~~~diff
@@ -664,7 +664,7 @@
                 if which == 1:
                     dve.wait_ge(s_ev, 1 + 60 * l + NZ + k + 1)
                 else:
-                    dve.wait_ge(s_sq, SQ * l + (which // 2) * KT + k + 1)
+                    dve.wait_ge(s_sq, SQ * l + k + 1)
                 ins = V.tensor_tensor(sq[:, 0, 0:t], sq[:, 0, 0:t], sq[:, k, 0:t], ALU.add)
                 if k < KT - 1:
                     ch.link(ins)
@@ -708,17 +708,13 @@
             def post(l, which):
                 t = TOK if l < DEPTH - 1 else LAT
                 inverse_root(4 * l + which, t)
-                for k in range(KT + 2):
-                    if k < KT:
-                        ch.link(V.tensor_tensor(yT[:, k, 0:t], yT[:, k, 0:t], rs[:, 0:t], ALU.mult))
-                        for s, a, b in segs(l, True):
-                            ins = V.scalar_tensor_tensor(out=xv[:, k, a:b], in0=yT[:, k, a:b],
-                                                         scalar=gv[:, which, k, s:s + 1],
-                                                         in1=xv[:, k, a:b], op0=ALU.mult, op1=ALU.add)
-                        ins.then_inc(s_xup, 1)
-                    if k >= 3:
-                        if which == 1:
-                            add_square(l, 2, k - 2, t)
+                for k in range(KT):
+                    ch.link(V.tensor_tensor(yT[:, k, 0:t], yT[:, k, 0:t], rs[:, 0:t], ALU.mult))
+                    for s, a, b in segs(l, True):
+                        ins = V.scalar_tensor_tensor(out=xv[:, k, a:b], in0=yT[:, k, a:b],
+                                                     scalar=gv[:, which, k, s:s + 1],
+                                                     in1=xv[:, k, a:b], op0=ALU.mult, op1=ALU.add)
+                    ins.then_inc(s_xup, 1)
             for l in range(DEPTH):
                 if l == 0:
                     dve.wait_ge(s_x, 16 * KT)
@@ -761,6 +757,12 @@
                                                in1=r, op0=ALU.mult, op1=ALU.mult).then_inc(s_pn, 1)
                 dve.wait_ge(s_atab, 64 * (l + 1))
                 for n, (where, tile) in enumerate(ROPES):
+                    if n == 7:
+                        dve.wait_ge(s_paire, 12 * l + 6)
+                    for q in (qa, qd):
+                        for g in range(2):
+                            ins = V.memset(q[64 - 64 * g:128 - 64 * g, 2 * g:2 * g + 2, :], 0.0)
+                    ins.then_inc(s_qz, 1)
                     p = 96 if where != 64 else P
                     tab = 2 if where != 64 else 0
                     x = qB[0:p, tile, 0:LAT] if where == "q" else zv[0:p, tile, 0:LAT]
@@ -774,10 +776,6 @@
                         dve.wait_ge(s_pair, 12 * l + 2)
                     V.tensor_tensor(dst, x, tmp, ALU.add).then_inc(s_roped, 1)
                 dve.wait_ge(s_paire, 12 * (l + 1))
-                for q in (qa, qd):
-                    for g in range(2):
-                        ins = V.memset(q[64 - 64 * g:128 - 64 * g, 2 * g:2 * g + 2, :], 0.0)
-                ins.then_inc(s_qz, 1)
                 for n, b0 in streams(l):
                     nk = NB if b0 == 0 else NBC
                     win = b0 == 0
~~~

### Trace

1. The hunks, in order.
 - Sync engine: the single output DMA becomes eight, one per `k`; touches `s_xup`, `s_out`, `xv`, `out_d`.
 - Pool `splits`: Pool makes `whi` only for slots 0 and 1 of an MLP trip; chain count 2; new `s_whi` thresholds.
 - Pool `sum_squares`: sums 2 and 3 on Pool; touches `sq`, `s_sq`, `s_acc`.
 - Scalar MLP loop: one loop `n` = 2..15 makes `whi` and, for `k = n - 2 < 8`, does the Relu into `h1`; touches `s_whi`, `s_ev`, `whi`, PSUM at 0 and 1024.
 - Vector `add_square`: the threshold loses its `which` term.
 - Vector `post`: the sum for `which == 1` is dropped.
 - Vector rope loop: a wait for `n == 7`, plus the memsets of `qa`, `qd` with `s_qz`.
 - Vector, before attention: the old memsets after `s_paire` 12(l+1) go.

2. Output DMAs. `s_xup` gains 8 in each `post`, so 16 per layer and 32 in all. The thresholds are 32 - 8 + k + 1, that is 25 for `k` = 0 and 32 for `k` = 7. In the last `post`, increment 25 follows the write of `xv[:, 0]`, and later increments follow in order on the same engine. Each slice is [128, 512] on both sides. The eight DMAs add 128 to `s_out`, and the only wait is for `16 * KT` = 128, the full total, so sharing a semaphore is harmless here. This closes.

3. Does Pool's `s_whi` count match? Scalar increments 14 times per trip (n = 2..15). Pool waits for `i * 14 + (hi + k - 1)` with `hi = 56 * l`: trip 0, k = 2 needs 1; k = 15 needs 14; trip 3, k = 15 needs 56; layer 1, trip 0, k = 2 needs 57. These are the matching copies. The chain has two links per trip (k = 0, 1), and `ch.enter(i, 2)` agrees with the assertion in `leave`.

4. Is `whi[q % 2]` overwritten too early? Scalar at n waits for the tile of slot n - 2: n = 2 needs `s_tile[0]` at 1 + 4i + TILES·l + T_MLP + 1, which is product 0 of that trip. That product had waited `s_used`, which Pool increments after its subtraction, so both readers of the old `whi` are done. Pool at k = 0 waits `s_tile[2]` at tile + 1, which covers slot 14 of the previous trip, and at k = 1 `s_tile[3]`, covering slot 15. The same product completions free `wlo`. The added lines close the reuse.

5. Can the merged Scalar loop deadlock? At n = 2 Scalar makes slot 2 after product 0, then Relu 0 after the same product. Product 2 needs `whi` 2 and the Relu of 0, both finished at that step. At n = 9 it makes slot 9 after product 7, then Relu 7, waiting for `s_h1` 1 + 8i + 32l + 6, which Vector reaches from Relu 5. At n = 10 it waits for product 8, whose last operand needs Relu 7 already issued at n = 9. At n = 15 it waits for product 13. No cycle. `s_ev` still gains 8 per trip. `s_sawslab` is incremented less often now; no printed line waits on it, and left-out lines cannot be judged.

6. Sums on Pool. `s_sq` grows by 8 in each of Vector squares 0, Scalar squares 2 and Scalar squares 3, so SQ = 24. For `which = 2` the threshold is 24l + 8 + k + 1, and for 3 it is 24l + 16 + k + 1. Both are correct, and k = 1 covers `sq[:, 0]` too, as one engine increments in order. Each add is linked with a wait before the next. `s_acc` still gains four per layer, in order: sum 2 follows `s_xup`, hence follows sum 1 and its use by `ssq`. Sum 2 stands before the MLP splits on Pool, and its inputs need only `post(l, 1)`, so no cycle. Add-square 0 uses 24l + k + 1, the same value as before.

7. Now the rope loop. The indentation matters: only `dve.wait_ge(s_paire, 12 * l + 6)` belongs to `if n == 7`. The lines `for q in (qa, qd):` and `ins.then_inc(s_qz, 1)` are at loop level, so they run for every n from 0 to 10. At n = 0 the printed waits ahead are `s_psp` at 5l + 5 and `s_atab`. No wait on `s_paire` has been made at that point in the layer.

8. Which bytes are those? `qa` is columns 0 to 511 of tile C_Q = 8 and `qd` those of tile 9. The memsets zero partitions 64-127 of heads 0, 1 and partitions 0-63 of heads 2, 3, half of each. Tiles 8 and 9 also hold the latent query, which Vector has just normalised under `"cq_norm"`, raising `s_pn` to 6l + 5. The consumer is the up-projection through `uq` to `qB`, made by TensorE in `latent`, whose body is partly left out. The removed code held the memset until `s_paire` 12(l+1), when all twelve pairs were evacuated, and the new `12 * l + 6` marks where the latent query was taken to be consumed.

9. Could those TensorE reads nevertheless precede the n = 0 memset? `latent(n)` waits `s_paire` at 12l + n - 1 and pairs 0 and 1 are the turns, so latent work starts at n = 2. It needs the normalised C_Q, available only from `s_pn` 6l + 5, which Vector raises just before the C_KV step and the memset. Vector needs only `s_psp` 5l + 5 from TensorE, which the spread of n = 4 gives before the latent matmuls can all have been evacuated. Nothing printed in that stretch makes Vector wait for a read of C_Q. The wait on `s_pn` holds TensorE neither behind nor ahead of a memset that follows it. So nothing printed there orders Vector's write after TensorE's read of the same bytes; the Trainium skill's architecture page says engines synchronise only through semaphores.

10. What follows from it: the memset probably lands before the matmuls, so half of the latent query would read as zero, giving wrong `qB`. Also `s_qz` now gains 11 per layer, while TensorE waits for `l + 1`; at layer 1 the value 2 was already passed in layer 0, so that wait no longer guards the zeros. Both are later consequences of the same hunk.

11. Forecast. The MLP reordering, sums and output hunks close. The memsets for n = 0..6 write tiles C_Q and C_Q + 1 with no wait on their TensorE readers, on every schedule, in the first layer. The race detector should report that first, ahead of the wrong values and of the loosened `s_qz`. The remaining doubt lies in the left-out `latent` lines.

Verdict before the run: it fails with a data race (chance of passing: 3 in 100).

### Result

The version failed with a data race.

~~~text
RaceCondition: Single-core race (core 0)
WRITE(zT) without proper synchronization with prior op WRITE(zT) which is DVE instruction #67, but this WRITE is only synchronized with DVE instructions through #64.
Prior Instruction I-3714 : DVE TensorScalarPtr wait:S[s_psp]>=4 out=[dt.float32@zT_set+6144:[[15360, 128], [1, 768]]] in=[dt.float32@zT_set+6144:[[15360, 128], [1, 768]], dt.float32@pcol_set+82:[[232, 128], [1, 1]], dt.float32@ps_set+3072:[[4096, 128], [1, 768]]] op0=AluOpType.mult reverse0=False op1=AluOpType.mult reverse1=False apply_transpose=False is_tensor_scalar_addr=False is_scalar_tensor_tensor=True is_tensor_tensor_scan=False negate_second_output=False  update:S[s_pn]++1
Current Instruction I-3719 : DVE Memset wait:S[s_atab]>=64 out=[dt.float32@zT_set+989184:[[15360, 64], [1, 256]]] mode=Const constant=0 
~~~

### Directions:
Your answer should be the exact lines above from the one with "2. Output DMAs." through the one with "5. Can the merged", both included, and nothing besides.

### Reply to the task:
2. Output DMAs. `s_xup` gains 8 in each `post`, so 16 per layer and 32 in all. The thresholds are 32 - 8 + k + 1, that is 25 for `k` = 0 and 32 for `k` = 7. In the last `post`, increment 25 follows the write of `xv[:, 0]`, and later increments follow in order on the same engine. Each slice is [128, 512] on both sides. The eight DMAs add 128 to `s_out`, and the only wait is for `16 * KT` = 128, the full total, so sharing a semaphore is harmless here. This closes.

3. Does Pool's `s_whi` count match? Scalar increments 14 times per trip (n = 2..15). Pool waits for `i * 14 + (hi + k - 1)` with `hi = 56 * l`: trip 0, k = 2 needs 1; k = 15 needs 14; trip 3, k = 15 needs 56; layer 1, trip 0, k = 2 needs 57. These are the matching copies. The chain has two links per trip (k = 0, 1), and `ch.enter(i, 2)` agrees with the assertion in `leave`.

4. Is `whi[q % 2]` overwritten too early? Scalar at n waits for the tile of slot n - 2: n = 2 needs `s_tile[0]` at 1 + 4i + TILES·l + T_MLP + 1, which is product 0 of that trip. That product had waited `s_used`, which Pool increments after its subtraction, so both readers of the old `whi` are done. Pool at k = 0 waits `s_tile[2]` at tile + 1, which covers slot 14 of the previous trip, and at k = 1 `s_tile[3]`, covering slot 15. The same product completions free `wlo`. The added lines close the reuse.

5. Can the merged Scalar loop deadlock? At n = 2 Scalar makes slot 2 after product 0, then Relu 0 after the same product. Product 2 needs `whi` 2 and the Relu of 0, both finished at that step. At n = 9 it makes slot 9 after product 7, then Relu 7, waiting for `s_h1` 1 + 8i + 32l + 6, which Vector reaches from Relu 5. At n = 10 it waits for product 8, whose last operand needs Relu 7 already issued at n = 9. At n = 15 it waits for product 13. No cycle. `s_ev` still gains 8 per trip. `s_sawslab` is incremented less often now; no printed line waits on it, and left-out lines cannot be judged.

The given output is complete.